Work to complete:
For the data below, give again exactly the lines from the one containing "Space (A, B).**" through the one containing "operands stay aligned.", both ends included, and no others.

Information:
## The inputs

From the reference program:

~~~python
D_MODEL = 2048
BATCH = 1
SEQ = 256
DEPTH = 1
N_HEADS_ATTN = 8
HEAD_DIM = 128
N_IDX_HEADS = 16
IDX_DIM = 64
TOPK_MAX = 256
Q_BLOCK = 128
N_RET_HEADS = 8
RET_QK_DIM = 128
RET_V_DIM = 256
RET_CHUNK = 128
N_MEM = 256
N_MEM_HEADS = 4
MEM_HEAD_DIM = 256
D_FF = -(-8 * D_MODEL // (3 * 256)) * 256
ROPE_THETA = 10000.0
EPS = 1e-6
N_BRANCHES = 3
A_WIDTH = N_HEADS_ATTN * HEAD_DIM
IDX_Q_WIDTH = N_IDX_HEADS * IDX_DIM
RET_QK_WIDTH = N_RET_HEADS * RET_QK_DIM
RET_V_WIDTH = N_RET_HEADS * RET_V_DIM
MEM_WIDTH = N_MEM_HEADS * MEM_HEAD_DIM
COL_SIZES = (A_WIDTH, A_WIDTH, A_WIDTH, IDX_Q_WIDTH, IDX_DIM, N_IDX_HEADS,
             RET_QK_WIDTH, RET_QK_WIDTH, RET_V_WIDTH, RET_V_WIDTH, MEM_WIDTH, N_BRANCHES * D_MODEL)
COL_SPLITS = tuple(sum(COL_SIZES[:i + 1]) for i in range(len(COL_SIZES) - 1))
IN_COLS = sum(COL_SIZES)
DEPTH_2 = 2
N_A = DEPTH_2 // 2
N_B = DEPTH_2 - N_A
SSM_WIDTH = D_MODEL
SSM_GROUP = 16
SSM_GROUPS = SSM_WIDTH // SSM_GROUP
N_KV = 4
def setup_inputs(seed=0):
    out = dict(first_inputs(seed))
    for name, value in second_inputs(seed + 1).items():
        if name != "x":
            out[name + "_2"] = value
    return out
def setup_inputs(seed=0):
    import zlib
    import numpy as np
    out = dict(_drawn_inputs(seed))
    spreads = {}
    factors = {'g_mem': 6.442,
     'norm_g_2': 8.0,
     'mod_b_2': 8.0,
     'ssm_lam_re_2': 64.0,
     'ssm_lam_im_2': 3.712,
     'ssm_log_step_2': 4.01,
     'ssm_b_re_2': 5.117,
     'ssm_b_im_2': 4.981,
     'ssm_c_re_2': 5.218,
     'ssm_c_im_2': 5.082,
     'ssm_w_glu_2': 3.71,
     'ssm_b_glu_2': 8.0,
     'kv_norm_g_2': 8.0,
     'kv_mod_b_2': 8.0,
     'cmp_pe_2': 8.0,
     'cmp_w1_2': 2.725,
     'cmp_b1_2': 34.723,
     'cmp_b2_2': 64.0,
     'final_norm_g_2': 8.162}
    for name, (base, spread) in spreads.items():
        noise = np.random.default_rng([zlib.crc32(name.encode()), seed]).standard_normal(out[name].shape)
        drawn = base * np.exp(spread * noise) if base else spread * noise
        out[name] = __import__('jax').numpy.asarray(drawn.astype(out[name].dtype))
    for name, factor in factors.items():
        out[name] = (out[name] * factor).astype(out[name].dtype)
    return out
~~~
==
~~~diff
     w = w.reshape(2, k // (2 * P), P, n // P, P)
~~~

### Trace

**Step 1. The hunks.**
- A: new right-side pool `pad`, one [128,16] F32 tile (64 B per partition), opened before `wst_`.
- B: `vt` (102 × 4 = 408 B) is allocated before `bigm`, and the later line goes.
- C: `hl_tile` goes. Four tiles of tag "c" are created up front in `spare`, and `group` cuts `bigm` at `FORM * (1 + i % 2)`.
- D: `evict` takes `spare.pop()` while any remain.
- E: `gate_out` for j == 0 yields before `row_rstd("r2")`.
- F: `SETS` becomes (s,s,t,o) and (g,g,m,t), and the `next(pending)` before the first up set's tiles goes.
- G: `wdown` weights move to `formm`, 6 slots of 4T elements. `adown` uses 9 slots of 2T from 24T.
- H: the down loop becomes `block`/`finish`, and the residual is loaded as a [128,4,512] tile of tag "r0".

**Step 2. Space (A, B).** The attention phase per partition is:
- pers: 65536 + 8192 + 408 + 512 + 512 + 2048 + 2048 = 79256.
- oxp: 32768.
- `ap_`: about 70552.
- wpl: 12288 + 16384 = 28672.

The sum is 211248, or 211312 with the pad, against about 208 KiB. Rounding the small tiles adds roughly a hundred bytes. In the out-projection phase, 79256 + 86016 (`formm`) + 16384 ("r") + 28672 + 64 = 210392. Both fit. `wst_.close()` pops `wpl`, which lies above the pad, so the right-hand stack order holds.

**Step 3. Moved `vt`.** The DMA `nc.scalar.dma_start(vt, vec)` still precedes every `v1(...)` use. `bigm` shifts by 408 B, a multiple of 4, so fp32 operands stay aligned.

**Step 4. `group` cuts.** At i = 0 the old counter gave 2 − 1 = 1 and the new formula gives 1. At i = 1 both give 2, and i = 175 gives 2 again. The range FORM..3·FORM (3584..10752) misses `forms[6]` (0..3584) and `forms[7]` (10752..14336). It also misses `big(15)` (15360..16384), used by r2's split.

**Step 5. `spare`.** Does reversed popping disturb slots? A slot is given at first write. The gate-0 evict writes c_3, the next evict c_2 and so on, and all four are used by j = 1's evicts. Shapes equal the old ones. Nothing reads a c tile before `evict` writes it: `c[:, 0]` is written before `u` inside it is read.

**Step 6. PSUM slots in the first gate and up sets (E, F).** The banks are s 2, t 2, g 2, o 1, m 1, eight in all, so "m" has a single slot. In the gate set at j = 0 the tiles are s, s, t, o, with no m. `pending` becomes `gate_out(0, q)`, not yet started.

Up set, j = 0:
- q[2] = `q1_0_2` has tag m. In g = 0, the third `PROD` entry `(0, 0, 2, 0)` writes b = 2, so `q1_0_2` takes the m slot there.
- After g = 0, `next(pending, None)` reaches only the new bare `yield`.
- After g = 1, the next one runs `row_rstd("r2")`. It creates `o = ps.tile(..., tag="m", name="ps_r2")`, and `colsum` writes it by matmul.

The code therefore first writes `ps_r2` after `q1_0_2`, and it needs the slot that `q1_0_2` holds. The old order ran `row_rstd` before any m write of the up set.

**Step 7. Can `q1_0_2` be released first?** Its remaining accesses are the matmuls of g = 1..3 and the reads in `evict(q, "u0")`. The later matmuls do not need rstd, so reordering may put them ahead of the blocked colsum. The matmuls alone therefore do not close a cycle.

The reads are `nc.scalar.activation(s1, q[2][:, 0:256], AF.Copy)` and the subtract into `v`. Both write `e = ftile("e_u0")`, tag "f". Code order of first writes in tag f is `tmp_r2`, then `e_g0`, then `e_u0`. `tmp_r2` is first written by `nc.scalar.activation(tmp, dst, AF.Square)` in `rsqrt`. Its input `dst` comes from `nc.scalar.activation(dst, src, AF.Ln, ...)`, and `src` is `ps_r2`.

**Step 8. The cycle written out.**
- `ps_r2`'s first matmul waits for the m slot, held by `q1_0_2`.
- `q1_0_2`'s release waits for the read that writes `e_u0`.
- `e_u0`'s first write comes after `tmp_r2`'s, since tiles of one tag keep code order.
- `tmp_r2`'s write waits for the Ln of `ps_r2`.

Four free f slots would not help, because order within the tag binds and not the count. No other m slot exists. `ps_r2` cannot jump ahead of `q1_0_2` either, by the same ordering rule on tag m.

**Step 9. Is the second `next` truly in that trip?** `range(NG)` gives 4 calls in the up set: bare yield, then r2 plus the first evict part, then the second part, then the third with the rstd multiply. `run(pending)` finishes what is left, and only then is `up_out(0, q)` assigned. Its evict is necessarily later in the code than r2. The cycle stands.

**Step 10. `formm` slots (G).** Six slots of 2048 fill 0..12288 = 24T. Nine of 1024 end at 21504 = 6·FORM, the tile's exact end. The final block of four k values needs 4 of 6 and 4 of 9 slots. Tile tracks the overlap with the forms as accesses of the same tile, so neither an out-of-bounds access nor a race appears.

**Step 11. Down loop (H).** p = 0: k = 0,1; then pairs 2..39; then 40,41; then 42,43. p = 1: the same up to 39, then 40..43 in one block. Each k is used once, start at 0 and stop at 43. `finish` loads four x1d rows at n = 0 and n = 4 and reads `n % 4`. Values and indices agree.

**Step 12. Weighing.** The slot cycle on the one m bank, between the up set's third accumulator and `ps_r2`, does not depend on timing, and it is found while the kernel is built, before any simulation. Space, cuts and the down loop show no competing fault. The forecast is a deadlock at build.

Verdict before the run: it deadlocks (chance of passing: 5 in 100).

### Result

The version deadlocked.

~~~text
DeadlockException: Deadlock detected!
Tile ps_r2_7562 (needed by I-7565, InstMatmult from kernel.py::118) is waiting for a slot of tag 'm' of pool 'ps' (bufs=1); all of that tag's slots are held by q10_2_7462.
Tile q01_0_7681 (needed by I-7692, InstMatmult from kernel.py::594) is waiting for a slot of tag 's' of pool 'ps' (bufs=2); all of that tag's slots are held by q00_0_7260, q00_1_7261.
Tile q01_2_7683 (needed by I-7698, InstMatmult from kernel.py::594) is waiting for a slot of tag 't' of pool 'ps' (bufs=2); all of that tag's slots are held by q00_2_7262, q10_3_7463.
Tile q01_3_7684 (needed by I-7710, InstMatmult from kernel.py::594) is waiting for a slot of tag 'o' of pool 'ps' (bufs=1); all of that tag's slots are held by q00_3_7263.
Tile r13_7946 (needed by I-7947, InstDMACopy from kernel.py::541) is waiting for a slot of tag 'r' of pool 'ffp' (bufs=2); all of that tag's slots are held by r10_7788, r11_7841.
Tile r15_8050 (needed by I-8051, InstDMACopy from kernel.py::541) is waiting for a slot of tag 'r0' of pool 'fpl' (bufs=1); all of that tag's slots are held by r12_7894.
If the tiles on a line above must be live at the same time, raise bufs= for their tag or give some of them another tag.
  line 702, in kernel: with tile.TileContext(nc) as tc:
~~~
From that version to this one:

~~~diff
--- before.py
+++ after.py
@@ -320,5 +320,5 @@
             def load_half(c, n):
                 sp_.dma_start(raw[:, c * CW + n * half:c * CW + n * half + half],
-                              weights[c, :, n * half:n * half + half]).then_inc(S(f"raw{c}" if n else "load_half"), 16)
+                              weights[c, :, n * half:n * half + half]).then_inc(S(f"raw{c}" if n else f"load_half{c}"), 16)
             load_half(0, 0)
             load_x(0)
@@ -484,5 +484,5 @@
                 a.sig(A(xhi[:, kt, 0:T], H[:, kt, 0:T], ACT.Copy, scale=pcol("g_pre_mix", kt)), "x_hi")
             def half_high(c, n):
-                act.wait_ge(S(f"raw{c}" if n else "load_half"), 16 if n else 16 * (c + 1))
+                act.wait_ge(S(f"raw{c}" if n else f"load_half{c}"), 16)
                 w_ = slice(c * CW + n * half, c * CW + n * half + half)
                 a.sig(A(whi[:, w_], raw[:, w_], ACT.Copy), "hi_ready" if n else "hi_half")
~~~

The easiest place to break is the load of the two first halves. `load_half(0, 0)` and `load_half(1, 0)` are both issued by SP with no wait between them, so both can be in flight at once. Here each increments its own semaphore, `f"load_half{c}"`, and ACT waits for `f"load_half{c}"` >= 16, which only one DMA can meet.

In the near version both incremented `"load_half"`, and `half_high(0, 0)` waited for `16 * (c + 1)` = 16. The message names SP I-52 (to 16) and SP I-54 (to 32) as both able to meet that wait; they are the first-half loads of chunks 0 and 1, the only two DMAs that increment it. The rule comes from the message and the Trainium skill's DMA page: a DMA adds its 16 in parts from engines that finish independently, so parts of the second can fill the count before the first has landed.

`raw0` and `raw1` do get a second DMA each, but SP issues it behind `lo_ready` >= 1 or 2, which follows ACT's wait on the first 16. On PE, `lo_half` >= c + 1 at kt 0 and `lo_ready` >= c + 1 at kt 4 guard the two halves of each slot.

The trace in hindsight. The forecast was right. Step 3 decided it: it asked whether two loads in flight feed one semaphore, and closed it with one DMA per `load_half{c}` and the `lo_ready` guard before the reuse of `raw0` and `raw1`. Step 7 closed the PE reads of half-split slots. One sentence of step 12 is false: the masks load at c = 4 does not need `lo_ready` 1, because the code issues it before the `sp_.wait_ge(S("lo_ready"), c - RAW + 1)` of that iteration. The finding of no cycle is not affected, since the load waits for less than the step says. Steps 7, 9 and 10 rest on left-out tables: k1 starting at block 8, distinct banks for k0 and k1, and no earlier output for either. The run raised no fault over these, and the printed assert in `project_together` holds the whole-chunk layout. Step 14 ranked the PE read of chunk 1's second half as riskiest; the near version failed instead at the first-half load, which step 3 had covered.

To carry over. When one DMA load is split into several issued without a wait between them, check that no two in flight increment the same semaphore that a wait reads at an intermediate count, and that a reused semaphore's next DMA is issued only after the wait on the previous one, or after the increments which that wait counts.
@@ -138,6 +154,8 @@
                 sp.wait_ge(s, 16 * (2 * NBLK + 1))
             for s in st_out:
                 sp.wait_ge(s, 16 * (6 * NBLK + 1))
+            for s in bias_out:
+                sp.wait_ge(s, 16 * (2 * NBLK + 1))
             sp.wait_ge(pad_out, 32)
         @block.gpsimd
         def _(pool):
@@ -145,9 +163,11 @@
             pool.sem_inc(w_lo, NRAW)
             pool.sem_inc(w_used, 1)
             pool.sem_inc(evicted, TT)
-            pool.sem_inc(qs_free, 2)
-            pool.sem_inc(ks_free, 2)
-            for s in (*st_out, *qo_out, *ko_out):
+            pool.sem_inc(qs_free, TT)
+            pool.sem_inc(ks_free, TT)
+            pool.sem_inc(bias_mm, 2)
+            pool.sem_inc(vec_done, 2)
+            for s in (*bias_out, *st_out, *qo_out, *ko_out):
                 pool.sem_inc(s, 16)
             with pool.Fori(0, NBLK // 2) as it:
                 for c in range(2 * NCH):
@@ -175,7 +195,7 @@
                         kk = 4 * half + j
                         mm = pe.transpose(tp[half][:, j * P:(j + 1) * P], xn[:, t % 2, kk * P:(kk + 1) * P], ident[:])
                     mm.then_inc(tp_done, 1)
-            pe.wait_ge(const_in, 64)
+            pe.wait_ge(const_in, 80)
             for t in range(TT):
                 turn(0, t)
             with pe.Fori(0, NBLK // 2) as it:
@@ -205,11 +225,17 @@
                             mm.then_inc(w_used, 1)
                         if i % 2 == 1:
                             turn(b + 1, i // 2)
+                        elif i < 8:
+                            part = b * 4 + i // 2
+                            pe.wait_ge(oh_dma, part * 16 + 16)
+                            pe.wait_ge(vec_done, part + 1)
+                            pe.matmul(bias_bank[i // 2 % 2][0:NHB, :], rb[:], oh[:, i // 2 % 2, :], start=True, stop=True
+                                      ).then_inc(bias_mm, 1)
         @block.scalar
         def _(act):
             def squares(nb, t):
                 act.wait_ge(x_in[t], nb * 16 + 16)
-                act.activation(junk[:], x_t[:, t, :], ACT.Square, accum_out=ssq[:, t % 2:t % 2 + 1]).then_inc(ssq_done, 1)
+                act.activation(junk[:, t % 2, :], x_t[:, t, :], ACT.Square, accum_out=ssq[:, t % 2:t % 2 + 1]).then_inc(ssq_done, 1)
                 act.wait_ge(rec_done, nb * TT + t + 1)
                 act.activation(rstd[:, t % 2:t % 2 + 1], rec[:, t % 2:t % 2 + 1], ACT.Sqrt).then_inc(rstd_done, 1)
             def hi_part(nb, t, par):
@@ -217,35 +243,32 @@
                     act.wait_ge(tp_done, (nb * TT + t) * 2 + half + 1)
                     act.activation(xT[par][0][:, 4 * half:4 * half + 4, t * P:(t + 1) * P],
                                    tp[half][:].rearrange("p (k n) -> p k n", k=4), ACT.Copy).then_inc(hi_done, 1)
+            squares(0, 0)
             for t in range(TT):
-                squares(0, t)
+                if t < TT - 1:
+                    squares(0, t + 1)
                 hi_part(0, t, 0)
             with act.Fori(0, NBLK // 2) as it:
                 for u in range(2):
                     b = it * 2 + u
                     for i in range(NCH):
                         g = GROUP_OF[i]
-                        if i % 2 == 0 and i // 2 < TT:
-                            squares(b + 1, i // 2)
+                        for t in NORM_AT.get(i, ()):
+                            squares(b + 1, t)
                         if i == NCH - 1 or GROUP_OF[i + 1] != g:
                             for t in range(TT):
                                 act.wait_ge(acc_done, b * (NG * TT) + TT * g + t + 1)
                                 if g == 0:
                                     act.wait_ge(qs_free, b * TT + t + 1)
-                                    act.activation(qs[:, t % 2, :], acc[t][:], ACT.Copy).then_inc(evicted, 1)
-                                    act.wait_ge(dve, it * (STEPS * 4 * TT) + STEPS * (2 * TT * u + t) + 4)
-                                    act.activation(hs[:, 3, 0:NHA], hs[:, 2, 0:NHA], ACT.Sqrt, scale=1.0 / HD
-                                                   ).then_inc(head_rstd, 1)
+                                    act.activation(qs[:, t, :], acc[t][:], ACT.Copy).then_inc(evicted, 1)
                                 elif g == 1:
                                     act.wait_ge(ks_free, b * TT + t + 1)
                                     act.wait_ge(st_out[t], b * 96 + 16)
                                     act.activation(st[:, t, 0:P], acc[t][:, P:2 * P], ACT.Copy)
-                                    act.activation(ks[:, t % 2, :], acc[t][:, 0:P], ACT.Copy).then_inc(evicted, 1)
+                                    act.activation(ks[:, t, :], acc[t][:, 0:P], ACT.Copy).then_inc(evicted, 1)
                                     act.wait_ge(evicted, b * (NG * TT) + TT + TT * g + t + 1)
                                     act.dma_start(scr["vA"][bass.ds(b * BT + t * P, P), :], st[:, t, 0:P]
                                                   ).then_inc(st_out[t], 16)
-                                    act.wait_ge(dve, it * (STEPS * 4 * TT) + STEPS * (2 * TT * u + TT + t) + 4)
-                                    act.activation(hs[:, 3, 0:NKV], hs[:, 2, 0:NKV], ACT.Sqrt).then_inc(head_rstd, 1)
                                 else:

Task solution:
**Step 2. Space (A, B).** The attention phase per partition is:
- pers: 65536 + 8192 + 408 + 512 + 512 + 2048 + 2048 = 79256.
- oxp: 32768.
- `ap_`: about 70552.
- wpl: 12288 + 16384 = 28672.

The sum is 211248, or 211312 with the pad, against about 208 KiB. Rounding the small tiles adds roughly a hundred bytes. In the out-projection phase, 79256 + 86016 (`formm`) + 16384 ("r") + 28672 + 64 = 210392. Both fit. `wst_.close()` pops `wpl`, which lies above the pad, so the right-hand stack order holds.

**Step 3. Moved `vt`.** The DMA `nc.scalar.dma_start(vt, vec)` still precedes every `v1(...)` use. `bigm` shifts by 408 B, a multiple of 4, so fp32 operands stay aligned.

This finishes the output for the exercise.